§ **TASK REQUIREMENTS**
Print every line of the listing exactly, please.

§ **DATASET EXCERPTS**
Start of Block
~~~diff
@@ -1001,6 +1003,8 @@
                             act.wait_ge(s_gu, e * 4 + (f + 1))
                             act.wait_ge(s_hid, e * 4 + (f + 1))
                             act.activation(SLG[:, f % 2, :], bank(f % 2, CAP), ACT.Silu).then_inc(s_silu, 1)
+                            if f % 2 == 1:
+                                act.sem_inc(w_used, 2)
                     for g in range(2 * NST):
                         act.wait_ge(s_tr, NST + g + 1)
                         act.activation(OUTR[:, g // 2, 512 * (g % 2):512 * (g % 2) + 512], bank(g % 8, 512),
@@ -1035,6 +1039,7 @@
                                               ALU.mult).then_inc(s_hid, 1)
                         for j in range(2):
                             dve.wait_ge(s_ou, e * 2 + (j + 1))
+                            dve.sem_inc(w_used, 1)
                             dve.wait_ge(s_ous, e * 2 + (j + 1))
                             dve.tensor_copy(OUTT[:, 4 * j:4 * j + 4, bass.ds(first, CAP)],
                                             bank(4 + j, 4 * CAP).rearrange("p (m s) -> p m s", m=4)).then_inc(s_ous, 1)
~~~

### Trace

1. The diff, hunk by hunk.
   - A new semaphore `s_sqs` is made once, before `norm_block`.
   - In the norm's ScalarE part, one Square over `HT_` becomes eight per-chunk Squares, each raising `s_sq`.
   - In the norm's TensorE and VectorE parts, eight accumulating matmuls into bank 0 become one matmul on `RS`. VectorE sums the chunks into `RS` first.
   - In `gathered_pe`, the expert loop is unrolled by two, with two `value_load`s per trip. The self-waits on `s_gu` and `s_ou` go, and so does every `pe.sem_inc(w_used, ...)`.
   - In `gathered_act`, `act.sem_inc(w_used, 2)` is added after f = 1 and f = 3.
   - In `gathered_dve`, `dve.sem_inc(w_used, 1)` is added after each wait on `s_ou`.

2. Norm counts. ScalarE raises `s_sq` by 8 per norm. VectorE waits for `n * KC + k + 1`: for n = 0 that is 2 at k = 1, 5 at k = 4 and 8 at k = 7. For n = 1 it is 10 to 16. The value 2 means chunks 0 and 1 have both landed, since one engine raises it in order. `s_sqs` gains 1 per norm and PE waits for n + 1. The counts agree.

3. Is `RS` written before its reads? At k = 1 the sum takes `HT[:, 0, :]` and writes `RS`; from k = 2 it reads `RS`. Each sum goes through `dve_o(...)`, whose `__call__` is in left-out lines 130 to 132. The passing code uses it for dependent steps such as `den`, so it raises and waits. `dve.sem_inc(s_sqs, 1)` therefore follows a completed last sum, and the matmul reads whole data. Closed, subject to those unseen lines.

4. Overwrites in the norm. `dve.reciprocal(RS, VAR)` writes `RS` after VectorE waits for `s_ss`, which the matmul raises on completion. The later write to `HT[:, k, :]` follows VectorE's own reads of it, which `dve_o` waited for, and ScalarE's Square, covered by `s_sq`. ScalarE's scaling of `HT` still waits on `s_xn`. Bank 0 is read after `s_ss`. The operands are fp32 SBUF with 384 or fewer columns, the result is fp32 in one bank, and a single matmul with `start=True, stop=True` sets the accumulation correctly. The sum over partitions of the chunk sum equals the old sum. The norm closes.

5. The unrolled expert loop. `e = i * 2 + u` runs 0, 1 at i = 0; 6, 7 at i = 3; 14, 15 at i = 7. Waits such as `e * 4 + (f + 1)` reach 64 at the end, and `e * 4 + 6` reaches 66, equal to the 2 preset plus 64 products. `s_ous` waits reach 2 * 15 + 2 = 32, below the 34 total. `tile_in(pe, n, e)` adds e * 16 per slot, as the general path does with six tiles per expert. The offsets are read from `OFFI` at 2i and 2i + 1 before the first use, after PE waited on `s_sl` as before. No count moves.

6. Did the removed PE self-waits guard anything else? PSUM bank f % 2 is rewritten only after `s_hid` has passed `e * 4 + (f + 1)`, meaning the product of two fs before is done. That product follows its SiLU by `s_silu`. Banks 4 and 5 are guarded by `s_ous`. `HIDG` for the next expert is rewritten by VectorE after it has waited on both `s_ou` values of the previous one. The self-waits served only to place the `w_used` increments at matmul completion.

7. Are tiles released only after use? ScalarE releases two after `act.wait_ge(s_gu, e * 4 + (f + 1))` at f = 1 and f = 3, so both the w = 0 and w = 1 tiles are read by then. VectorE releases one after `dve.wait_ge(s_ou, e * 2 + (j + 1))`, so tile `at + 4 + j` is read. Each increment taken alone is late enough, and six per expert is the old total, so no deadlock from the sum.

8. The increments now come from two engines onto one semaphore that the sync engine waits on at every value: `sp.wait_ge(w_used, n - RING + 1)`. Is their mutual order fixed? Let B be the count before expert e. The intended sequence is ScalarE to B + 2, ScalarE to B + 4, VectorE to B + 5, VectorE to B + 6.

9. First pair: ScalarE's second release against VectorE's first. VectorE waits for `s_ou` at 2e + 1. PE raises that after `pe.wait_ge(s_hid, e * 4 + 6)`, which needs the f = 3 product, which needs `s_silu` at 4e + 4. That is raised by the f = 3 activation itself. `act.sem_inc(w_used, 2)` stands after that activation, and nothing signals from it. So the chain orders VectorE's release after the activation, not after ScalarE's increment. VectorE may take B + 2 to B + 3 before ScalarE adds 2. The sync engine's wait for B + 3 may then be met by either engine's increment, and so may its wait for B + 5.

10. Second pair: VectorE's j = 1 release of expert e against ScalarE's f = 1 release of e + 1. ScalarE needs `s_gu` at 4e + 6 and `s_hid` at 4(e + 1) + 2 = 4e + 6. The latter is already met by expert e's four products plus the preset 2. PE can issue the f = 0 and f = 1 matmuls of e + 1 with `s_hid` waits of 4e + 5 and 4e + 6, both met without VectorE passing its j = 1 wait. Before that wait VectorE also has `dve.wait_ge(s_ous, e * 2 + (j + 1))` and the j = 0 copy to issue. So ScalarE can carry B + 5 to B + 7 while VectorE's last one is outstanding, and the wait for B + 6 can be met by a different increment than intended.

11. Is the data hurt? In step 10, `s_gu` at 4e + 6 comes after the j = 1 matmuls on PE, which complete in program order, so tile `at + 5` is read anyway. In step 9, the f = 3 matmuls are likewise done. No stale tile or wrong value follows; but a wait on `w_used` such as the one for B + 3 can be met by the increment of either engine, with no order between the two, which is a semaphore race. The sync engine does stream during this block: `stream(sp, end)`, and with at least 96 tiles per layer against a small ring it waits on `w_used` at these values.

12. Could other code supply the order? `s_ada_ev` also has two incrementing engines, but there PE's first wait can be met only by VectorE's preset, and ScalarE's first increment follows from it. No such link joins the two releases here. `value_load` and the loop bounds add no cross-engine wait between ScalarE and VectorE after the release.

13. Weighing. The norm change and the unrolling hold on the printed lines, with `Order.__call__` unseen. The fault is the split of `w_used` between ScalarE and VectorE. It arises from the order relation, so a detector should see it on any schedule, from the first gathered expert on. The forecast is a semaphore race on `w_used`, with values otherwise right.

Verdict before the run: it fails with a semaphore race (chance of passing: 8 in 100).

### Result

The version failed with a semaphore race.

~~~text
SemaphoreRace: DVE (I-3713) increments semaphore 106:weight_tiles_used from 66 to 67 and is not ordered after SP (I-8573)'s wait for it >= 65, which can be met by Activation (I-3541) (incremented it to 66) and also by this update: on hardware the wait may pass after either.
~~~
End of Block
§ **EXPECTED ANSWER**
~~~diff
@@ -1001,6 +1003,8 @@
                             act.wait_ge(s_gu, e * 4 + (f + 1))
                             act.wait_ge(s_hid, e * 4 + (f + 1))
                             act.activation(SLG[:, f % 2, :], bank(f % 2, CAP), ACT.Silu).then_inc(s_silu, 1)
+                            if f % 2 == 1:
+                                act.sem_inc(w_used, 2)
                     for g in range(2 * NST):
                         act.wait_ge(s_tr, NST + g + 1)
                         act.activation(OUTR[:, g // 2, 512 * (g % 2):512 * (g % 2) + 512], bank(g % 8, 512),
@@ -1035,6 +1039,7 @@
                                               ALU.mult).then_inc(s_hid, 1)
                         for j in range(2):
                             dve.wait_ge(s_ou, e * 2 + (j + 1))
+                            dve.sem_inc(w_used, 1)
                             dve.wait_ge(s_ous, e * 2 + (j + 1))
                             dve.tensor_copy(OUTT[:, 4 * j:4 * j + 4, bass.ds(first, CAP)],
                                             bank(4 + j, 4 * CAP).rearrange("p (m s) -> p m s", m=4)).then_inc(s_ous, 1)
~~~

### Trace

1. The diff, hunk by hunk.
   - A new semaphore `s_sqs` is made once, before `norm_block`.
   - In the norm's ScalarE part, one Square over `HT_` becomes eight per-chunk Squares, each raising `s_sq`.
   - In the norm's TensorE and VectorE parts, eight accumulating matmuls into bank 0 become one matmul on `RS`. VectorE sums the chunks into `RS` first.
   - In `gathered_pe`, the expert loop is unrolled by two, with two `value_load`s per trip. The self-waits on `s_gu` and `s_ou` go, and so does every `pe.sem_inc(w_used, ...)`.
   - In `gathered_act`, `act.sem_inc(w_used, 2)` is added after f = 1 and f = 3.
   - In `gathered_dve`, `dve.sem_inc(w_used, 1)` is added after each wait on `s_ou`.

2. Norm counts. ScalarE raises `s_sq` by 8 per norm. VectorE waits for `n * KC + k + 1`: for n = 0 that is 2 at k = 1, 5 at k = 4 and 8 at k = 7. For n = 1 it is 10 to 16. The value 2 means chunks 0 and 1 have both landed, since one engine raises it in order. `s_sqs` gains 1 per norm and PE waits for n + 1. The counts agree.

3. Is `RS` written before its reads? At k = 1 the sum takes `HT[:, 0, :]` and writes `RS`; from k = 2 it reads `RS`. Each sum goes through `dve_o(...)`, whose `__call__` is in left-out lines 130 to 132. The passing code uses it for dependent steps such as `den`, so it raises and waits. `dve.sem_inc(s_sqs, 1)` therefore follows a completed last sum, and the matmul reads whole data. Closed, subject to those unseen lines.

4. Overwrites in the norm. `dve.reciprocal(RS, VAR)` writes `RS` after VectorE waits for `s_ss`, which the matmul raises on completion. The later write to `HT[:, k, :]` follows VectorE's own reads of it, which `dve_o` waited for, and ScalarE's Square, covered by `s_sq`. ScalarE's scaling of `HT` still waits on `s_xn`. Bank 0 is read after `s_ss`. The operands are fp32 SBUF with 384 or fewer columns, the result is fp32 in one bank, and a single matmul with `start=True, stop=True` sets the accumulation correctly. The sum over partitions of the chunk sum equals the old sum. The norm closes.

5. The unrolled expert loop. `e = i * 2 + u` runs 0, 1 at i = 0; 6, 7 at i = 3; 14, 15 at i = 7. Waits such as `e * 4 + (f + 1)` reach 64 at the end, and `e * 4 + 6` reaches 66, equal to the 2 preset plus 64 products. `s_ous` waits reach 2 * 15 + 2 = 32, below the 34 total. `tile_in(pe, n, e)` adds e * 16 per slot, as the general path does with six tiles per expert. The offsets are read from `OFFI` at 2i and 2i + 1 before the first use, after PE waited on `s_sl` as before. No count moves.

6. Did the removed PE self-waits guard anything else? PSUM bank f % 2 is rewritten only after `s_hid` has passed `e * 4 + (f + 1)`, meaning the product of two fs before is done. That product follows its SiLU by `s_silu`. Banks 4 and 5 are guarded by `s_ous`. `HIDG` for the next expert is rewritten by VectorE after it has waited on both `s_ou` values of the previous one. The self-waits served only to place the `w_used` increments at matmul completion.

7. Are tiles released only after use? ScalarE releases two after `act.wait_ge(s_gu, e * 4 + (f + 1))` at f = 1 and f = 3, so both the w = 0 and w = 1 tiles are read by then. VectorE releases one after `dve.wait_ge(s_ou, e * 2 + (j + 1))`, so tile `at + 4 + j` is read. Each increment taken alone is late enough, and six per expert is the old total, so no deadlock from the sum.

8. The increments now come from two engines onto one semaphore that the sync engine waits on at every value: `sp.wait_ge(w_used, n - RING + 1)`. Is their mutual order fixed? Let B be the count before expert e. The intended sequence is ScalarE to B + 2, ScalarE to B + 4, VectorE to B + 5, VectorE to B + 6.

9. First pair: ScalarE's second release against VectorE's first. VectorE waits for `s_ou` at 2e + 1. PE raises that after `pe.wait_ge(s_hid, e * 4 + 6)`, which needs the f = 3 product, which needs `s_silu` at 4e + 4. That is raised by the f = 3 activation itself. `act.sem_inc(w_used, 2)` stands after that activation, and nothing signals from it. So the chain orders VectorE's release after the activation, not after ScalarE's increment. VectorE may take B + 2 to B + 3 before ScalarE adds 2. The sync engine's wait for B + 3 may then be met by either engine's increment, and so may its wait for B + 5.

10. Second pair: VectorE's j = 1 release of expert e against ScalarE's f = 1 release of e + 1. ScalarE needs `s_gu` at 4e + 6 and `s_hid` at 4(e + 1) + 2 = 4e + 6. The latter is already met by expert e's four products plus the preset 2. PE can issue the f = 0 and f = 1 matmuls of e + 1 with `s_hid` waits of 4e + 5 and 4e + 6, both met without VectorE passing its j = 1 wait. Before that wait VectorE also has `dve.wait_ge(s_ous, e * 2 + (j + 1))` and the j = 0 copy to issue. So ScalarE can carry B + 5 to B + 7 while VectorE's last one is outstanding, and the wait for B + 6 can be met by a different increment than intended.

11. Is the data hurt? In step 10, `s_gu` at 4e + 6 comes after the j = 1 matmuls on PE, which complete in program order, so tile `at + 5` is read anyway. In step 9, the f = 3 matmuls are likewise done. No stale tile or wrong value follows; but a wait on `w_used` such as the one for B + 3 can be met by the increment of either engine, with no order between the two, which is a semaphore race. The sync engine does stream during this block: `stream(sp, end)`, and with at least 96 tiles per layer against a small ring it waits on `w_used` at these values.

12. Could other code supply the order? `s_ada_ev` also has two incrementing engines, but there PE's first wait can be met only by VectorE's preset, and ScalarE's first increment follows from it. No such link joins the two releases here. `value_load` and the loop bounds add no cross-engine wait between ScalarE and VectorE after the release.

13. Weighing. The norm change and the unrolling hold on the printed lines, with `Order.__call__` unseen. The fault is the split of `w_used` between ScalarE and VectorE. It arises from the order relation, so a detector should see it on any schedule, from the first gathered expert on. The forecast is a semaphore race on `w_used`, with values otherwise right.

Verdict before the run: it fails with a semaphore race (chance of passing: 8 in 100).

### Result

The version failed with a semaphore race.

~~~text
SemaphoreRace: DVE (I-3713) increments semaphore 106:weight_tiles_used from 66 to 67 and is not ordered after SP (I-8573)'s wait for it >= 65, which can be met by Activation (I-3541) (incremented it to 66) and also by this update: on hardware the wait may pass after either.
~~~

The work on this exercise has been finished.